- Exercise instructions -
The line containing "RWKV_GN_EPS = 64e-5" marks the end, so write out exactly every line from the top of the entries below through that one.

[[ Information open ]]

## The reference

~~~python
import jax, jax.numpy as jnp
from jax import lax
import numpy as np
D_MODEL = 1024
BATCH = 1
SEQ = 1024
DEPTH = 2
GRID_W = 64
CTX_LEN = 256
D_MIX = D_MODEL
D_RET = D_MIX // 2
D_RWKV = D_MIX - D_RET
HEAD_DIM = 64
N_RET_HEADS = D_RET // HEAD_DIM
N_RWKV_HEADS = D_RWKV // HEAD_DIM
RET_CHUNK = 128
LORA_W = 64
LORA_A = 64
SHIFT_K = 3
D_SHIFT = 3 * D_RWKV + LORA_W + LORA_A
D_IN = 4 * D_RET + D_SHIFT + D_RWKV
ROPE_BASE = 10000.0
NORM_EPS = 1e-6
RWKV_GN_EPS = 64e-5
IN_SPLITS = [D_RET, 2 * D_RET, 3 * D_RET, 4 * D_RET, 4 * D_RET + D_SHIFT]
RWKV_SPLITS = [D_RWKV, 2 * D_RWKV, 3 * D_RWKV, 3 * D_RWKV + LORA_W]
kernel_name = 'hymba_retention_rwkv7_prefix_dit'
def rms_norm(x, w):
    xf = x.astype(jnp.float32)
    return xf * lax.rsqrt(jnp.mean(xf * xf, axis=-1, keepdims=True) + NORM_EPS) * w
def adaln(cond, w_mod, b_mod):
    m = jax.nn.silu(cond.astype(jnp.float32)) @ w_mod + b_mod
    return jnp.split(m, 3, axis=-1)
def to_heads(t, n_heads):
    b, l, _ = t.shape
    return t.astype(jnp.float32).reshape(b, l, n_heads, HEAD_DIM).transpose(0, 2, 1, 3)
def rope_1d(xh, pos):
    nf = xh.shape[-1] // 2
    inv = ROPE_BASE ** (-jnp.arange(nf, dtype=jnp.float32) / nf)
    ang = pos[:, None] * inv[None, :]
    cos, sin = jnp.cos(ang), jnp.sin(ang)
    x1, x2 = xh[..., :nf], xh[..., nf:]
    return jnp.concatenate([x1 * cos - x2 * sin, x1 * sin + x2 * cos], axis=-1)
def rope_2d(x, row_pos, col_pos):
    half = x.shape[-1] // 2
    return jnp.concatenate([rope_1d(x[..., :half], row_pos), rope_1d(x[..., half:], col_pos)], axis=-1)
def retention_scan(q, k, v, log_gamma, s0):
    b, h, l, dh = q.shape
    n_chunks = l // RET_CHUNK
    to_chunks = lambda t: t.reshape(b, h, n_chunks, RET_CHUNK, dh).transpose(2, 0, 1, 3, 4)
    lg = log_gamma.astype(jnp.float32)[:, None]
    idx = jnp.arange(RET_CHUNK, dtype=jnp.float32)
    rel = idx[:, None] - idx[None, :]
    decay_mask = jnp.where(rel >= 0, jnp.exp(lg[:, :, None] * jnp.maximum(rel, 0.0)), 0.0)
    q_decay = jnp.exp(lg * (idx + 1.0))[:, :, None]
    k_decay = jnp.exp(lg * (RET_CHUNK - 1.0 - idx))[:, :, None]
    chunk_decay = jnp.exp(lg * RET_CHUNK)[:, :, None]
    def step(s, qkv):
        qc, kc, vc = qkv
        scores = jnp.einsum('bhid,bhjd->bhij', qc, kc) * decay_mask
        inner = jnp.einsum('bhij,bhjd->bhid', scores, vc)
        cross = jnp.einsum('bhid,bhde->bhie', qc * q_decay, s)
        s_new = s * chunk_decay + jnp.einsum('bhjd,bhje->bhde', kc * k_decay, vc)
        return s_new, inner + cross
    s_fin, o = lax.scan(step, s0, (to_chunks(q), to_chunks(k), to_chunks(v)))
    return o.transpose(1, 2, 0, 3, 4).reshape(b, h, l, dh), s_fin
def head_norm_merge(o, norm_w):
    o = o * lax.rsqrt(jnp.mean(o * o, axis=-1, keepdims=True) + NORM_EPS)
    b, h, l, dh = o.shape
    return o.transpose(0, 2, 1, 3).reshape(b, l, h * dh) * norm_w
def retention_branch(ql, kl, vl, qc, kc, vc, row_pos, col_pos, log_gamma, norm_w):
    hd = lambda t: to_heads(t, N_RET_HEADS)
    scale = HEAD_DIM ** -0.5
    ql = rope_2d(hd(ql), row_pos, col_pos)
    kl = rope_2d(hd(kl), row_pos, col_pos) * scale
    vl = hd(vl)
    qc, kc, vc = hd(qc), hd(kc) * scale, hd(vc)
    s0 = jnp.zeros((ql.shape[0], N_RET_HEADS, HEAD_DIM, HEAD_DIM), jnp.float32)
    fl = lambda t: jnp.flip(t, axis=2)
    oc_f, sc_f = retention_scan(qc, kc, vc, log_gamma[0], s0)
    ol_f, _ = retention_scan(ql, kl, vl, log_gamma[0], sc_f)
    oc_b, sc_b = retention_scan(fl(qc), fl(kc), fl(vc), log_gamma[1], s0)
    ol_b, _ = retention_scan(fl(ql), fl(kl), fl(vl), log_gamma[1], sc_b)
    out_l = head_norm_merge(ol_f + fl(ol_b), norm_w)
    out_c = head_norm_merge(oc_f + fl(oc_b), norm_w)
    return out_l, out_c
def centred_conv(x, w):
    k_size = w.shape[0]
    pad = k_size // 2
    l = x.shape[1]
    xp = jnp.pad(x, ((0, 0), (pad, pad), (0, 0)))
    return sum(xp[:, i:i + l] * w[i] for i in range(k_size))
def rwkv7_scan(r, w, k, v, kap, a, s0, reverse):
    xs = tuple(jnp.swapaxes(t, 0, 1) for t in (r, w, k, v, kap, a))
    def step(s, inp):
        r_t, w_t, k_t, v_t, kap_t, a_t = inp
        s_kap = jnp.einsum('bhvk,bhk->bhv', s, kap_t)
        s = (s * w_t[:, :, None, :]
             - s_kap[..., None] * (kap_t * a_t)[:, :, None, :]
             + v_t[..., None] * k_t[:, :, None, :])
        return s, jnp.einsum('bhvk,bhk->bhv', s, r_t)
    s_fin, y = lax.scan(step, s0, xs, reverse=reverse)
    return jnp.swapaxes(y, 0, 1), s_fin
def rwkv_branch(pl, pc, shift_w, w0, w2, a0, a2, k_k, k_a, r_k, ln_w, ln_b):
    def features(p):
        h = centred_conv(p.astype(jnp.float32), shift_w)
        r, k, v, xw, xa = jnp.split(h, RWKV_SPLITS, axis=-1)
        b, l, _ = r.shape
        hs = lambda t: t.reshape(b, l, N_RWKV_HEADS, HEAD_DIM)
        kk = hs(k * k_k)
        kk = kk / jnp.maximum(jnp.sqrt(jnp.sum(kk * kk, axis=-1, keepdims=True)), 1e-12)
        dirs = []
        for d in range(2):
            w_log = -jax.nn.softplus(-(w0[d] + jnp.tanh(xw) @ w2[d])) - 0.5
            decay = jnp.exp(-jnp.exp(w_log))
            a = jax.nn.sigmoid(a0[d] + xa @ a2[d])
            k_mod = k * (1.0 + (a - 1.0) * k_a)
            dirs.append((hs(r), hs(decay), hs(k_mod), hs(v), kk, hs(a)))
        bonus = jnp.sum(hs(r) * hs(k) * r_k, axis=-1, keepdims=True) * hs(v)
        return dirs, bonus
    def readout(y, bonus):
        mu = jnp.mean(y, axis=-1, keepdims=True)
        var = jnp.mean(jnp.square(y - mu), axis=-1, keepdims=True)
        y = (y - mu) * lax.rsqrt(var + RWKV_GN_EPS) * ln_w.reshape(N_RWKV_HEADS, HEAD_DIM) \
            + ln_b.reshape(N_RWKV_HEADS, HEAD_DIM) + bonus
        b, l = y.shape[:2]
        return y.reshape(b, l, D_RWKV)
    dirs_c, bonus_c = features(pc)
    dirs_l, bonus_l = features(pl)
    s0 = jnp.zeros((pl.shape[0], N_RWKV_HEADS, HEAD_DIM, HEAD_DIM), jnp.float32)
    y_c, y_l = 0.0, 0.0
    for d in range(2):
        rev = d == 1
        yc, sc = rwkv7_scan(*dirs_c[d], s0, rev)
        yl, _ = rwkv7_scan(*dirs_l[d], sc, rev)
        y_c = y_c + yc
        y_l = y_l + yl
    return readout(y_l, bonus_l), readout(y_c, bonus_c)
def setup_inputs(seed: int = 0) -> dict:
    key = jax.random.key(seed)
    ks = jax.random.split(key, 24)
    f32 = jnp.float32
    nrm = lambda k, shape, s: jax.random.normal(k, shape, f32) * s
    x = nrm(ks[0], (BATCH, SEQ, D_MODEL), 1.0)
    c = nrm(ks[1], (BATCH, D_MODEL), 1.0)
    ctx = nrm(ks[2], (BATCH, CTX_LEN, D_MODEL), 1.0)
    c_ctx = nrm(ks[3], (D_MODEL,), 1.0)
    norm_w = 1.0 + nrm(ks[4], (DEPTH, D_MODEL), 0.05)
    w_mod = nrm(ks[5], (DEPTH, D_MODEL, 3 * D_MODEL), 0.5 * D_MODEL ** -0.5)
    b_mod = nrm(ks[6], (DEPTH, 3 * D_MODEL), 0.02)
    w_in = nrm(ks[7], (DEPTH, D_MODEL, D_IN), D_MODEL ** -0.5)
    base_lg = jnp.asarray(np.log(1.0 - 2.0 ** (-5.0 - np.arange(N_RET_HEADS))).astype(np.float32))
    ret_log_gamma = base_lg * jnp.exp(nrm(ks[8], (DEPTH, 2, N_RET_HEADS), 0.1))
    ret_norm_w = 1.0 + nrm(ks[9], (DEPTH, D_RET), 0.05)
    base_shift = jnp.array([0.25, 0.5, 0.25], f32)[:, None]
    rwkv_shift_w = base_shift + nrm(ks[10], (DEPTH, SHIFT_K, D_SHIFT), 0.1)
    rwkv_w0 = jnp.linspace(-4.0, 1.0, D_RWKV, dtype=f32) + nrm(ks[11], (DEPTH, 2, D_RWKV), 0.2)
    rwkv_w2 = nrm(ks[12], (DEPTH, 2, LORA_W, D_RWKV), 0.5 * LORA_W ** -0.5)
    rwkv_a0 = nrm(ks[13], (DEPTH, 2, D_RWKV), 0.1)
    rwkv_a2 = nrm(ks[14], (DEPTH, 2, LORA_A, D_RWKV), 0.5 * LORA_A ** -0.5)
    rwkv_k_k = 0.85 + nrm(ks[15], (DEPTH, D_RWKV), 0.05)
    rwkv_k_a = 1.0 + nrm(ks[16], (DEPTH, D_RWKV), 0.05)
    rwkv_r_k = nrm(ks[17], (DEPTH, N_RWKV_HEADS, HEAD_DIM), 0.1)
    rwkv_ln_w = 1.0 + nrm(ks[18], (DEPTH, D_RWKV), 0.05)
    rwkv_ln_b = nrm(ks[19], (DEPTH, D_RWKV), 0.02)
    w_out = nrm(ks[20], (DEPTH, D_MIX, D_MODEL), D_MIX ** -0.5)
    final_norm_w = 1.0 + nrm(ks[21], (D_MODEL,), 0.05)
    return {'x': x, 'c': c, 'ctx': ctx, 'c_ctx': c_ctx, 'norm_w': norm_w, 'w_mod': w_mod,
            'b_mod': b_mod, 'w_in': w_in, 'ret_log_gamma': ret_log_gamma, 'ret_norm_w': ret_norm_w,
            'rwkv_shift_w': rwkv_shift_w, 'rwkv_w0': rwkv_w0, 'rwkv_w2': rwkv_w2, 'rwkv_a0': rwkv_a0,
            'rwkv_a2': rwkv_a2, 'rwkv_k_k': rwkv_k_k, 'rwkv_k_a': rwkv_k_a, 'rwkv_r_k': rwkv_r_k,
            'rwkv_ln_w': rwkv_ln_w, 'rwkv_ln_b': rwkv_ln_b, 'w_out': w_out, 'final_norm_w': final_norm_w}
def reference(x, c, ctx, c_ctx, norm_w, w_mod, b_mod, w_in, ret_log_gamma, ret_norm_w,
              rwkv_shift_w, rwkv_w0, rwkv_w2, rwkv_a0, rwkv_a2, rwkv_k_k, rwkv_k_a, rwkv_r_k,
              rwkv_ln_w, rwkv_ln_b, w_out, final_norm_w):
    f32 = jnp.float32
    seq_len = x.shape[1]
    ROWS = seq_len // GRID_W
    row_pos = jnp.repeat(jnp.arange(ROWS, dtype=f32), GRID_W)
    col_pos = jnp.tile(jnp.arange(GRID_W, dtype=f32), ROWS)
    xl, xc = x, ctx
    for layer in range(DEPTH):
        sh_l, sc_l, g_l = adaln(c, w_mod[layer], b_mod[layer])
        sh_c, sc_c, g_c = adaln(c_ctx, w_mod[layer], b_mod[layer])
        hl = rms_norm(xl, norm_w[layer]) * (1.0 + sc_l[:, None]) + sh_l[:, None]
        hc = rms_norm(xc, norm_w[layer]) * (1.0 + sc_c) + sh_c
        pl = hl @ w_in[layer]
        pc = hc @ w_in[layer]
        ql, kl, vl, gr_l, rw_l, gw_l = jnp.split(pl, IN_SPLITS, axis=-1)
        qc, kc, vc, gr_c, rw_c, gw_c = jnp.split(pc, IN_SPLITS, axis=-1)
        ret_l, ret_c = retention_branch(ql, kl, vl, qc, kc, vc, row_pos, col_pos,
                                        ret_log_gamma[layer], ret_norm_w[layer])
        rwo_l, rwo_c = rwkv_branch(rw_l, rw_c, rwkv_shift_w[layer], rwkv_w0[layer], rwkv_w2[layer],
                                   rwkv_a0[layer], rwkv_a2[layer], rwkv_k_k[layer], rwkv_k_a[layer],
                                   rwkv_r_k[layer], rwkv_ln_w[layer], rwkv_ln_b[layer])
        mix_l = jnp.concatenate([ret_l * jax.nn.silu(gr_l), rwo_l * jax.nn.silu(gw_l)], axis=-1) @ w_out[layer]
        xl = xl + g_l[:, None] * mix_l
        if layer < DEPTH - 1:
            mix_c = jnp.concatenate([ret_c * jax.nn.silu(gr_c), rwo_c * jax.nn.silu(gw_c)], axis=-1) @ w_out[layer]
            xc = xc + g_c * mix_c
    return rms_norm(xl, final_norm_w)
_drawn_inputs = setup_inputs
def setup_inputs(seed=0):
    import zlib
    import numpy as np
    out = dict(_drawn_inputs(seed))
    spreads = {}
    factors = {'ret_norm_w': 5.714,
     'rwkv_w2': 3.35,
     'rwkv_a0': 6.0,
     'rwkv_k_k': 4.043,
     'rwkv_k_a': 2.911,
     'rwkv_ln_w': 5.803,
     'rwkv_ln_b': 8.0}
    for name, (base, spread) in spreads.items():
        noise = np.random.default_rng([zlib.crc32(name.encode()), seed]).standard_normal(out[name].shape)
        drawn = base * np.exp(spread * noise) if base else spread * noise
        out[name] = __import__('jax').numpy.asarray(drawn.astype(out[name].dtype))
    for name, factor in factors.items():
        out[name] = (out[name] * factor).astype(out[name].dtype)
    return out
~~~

[[ Information closed ]]

- Output -
## The reference

~~~python
import jax, jax.numpy as jnp
from jax import lax
import numpy as np
D_MODEL = 1024
BATCH = 1
SEQ = 1024
DEPTH = 2
GRID_W = 64
CTX_LEN = 256
D_MIX = D_MODEL
D_RET = D_MIX // 2
D_RWKV = D_MIX - D_RET
HEAD_DIM = 64
N_RET_HEADS = D_RET // HEAD_DIM
N_RWKV_HEADS = D_RWKV // HEAD_DIM
RET_CHUNK = 128
LORA_W = 64
LORA_A = 64
SHIFT_K = 3
D_SHIFT = 3 * D_RWKV + LORA_W + LORA_A
D_IN = 4 * D_RET + D_SHIFT + D_RWKV
ROPE_BASE = 10000.0
NORM_EPS = 1e-6
RWKV_GN_EPS = 64e-5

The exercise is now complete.